Exercise >> Of all the entries below, only the lines from the one with "w_in: float32 [1, 2048, 8192]" up to and including the one with "ssm_b_im: float32 [1, 64, 64, 16]" are to be duplicated exactly.

Dataset records:
== Segment start ==

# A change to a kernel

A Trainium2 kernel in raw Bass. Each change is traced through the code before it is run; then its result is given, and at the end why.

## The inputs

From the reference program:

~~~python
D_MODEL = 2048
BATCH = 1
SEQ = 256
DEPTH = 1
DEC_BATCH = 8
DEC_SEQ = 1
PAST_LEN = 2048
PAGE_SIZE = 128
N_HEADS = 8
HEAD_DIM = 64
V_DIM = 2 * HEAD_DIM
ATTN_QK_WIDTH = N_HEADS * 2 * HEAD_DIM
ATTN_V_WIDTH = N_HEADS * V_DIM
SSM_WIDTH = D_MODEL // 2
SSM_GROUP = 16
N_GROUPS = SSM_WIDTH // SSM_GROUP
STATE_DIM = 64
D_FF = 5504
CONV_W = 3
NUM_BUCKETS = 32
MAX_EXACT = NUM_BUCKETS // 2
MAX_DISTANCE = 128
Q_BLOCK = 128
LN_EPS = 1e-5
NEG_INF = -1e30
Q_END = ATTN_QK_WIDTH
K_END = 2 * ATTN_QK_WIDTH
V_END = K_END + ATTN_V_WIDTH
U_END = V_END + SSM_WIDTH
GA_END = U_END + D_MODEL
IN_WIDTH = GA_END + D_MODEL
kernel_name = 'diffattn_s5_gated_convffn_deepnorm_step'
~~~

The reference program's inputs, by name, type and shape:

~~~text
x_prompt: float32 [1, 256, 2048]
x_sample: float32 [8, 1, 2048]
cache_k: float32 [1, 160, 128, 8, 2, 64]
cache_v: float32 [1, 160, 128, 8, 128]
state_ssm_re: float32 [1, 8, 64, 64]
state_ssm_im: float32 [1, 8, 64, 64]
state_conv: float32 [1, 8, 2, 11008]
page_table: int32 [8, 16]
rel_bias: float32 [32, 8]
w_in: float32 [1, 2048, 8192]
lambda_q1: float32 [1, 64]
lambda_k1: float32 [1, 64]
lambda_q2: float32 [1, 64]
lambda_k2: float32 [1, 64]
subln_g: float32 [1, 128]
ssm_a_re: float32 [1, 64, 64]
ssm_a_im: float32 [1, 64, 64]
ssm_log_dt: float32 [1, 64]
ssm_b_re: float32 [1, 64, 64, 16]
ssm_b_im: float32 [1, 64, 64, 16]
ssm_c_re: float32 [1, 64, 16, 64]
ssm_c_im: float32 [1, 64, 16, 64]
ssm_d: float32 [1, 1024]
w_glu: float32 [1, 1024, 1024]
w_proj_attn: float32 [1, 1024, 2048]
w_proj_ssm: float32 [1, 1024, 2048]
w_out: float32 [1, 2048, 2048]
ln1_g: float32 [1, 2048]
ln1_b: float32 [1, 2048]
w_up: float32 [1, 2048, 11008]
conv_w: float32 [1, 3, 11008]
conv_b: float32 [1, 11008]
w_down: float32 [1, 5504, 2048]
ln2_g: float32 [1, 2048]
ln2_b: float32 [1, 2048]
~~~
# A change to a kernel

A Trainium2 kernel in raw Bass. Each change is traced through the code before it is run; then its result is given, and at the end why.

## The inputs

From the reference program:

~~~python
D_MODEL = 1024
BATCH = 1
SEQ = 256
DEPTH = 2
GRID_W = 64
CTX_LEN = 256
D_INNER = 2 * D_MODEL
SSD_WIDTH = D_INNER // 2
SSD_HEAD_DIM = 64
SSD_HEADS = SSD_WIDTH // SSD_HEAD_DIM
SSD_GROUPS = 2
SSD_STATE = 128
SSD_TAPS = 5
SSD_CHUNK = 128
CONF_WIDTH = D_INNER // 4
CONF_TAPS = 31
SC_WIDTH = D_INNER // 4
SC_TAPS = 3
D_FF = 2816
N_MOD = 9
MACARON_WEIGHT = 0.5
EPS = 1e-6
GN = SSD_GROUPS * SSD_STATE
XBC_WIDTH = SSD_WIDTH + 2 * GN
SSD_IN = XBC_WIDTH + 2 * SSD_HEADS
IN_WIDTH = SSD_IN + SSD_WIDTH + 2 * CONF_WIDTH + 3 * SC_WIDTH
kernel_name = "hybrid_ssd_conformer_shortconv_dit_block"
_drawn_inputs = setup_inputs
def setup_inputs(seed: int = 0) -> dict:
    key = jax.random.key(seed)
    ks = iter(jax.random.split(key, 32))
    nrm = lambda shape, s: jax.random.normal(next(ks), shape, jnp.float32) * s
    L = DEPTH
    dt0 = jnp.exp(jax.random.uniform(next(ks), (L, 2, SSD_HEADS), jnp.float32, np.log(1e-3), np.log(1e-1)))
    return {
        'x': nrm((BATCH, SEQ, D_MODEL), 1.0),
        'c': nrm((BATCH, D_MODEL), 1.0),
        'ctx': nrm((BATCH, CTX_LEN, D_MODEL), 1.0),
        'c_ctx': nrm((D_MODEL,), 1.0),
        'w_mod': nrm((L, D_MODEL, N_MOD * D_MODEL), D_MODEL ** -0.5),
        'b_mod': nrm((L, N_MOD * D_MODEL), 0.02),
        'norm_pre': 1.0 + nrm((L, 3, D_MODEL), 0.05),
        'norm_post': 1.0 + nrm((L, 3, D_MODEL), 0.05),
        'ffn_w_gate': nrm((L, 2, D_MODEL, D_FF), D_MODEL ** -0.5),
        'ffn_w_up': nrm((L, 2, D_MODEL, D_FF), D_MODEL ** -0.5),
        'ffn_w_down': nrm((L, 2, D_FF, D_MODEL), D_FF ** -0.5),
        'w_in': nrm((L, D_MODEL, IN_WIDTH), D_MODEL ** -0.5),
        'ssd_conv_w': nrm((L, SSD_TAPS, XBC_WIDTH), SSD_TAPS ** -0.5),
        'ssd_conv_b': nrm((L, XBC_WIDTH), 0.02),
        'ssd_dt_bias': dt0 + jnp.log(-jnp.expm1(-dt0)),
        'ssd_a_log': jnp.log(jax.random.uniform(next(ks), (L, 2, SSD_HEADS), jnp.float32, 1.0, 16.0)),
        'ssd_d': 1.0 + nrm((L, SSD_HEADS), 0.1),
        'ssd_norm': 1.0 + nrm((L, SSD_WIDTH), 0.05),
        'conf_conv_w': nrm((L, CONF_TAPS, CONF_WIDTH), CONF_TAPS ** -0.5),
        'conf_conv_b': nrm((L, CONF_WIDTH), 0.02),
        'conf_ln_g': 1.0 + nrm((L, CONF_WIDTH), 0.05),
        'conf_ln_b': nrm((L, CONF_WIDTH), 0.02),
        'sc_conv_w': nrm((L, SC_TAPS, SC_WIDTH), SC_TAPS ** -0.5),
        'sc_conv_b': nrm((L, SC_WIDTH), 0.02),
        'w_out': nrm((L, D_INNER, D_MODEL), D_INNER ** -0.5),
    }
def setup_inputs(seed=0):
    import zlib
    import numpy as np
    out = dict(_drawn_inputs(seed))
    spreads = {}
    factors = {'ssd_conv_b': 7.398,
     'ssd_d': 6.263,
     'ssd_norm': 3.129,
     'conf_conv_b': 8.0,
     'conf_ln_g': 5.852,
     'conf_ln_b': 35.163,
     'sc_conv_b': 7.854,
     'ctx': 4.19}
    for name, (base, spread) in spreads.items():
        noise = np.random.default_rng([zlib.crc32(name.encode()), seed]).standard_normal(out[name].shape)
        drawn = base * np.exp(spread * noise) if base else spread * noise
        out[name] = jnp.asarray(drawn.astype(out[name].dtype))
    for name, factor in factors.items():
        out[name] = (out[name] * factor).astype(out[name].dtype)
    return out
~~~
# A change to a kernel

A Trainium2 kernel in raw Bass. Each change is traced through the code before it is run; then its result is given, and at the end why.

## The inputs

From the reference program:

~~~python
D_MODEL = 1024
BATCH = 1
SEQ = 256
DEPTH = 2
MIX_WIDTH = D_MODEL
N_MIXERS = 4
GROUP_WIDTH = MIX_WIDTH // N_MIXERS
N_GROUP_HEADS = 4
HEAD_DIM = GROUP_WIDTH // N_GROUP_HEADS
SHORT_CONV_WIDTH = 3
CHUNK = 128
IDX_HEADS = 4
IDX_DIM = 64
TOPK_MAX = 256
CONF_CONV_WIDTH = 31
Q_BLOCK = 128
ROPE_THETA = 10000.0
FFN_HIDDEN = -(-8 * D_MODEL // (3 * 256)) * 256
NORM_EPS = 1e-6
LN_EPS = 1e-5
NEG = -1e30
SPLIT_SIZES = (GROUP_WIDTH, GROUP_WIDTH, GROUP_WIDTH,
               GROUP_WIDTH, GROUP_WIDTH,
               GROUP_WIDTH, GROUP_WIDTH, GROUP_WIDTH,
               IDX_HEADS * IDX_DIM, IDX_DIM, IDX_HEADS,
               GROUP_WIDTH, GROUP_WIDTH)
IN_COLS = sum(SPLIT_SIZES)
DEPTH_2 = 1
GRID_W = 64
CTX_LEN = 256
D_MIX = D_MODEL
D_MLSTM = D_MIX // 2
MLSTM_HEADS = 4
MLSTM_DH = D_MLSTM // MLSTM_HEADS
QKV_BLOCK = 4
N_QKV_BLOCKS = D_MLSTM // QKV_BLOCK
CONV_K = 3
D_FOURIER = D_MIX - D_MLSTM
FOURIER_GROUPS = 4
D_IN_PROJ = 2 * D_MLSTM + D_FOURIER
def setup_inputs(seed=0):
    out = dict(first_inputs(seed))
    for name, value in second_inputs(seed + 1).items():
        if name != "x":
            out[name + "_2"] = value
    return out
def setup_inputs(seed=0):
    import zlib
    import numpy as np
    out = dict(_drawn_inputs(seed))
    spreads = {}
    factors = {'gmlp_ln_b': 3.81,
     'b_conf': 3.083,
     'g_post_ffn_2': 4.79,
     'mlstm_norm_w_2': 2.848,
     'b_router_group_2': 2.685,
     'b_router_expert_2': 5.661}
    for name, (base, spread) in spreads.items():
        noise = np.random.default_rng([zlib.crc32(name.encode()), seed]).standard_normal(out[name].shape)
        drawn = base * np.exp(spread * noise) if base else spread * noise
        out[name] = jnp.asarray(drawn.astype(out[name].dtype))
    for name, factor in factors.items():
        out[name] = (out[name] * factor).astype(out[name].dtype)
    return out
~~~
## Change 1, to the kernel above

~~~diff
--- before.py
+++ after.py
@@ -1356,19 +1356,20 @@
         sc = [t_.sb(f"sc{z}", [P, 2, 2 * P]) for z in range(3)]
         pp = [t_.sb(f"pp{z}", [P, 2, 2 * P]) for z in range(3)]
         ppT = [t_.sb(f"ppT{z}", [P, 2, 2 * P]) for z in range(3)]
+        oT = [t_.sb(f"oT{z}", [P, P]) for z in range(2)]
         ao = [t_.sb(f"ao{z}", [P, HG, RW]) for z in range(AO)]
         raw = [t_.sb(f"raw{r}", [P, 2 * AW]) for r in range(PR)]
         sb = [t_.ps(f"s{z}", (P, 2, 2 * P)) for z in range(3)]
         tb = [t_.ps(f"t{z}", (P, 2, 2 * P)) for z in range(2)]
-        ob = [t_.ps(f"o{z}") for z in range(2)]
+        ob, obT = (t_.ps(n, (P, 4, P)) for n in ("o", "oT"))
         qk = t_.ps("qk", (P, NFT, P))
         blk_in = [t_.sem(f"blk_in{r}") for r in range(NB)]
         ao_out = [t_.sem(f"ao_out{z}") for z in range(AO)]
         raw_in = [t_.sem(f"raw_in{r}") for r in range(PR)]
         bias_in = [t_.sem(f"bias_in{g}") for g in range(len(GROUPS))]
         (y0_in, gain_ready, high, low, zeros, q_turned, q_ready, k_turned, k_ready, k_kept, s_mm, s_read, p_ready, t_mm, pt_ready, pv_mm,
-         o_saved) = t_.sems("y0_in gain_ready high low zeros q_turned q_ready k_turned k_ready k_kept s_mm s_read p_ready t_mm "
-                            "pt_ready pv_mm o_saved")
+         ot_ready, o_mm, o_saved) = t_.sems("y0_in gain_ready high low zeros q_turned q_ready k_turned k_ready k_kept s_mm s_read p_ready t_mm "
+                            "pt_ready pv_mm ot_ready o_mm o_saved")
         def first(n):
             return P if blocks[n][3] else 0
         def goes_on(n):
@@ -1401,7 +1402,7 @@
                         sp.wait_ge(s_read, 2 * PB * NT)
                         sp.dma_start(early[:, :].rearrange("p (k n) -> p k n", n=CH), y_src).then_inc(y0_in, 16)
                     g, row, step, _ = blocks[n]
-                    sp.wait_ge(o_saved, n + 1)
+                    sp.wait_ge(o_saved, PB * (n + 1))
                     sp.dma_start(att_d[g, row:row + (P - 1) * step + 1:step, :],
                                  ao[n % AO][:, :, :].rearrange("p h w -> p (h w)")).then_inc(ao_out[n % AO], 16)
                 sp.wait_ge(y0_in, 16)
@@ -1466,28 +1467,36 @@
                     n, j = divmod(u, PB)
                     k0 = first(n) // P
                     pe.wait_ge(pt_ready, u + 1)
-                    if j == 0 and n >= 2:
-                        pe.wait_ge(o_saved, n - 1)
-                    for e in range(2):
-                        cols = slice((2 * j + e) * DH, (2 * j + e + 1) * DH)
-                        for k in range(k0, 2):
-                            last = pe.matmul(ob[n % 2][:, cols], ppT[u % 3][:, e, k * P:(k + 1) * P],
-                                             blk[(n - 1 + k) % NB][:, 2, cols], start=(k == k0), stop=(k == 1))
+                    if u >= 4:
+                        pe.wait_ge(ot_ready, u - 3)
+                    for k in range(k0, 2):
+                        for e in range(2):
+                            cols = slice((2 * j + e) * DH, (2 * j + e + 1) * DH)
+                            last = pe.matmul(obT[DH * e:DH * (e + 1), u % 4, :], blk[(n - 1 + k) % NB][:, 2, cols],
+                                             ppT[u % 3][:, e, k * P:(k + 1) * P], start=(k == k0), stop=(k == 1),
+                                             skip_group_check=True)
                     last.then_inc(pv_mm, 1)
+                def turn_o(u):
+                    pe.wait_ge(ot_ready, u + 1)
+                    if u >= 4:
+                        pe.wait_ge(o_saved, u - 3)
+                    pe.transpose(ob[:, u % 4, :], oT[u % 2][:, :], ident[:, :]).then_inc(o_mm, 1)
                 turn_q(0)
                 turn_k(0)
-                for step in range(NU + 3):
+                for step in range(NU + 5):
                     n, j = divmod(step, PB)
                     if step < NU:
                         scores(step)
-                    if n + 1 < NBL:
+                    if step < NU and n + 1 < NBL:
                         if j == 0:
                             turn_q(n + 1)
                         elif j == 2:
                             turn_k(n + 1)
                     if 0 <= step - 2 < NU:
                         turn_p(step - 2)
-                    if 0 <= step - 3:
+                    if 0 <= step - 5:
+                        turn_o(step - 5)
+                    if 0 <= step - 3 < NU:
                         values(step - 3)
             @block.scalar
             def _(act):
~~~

== Segment end ==

Exercise answer >>
w_in: float32 [1, 2048, 8192]
lambda_q1: float32 [1, 64]
lambda_k1: float32 [1, 64]
lambda_q2: float32 [1, 64]
lambda_k2: float32 [1, 64]
subln_g: float32 [1, 128]
ssm_a_re: float32 [1, 64, 64]
ssm_a_im: float32 [1, 64, 64]
ssm_log_dt: float32 [1, 64]
ssm_b_re: float32 [1, 64, 64, 16]
ssm_b_im: float32 [1, 64, 64, 16]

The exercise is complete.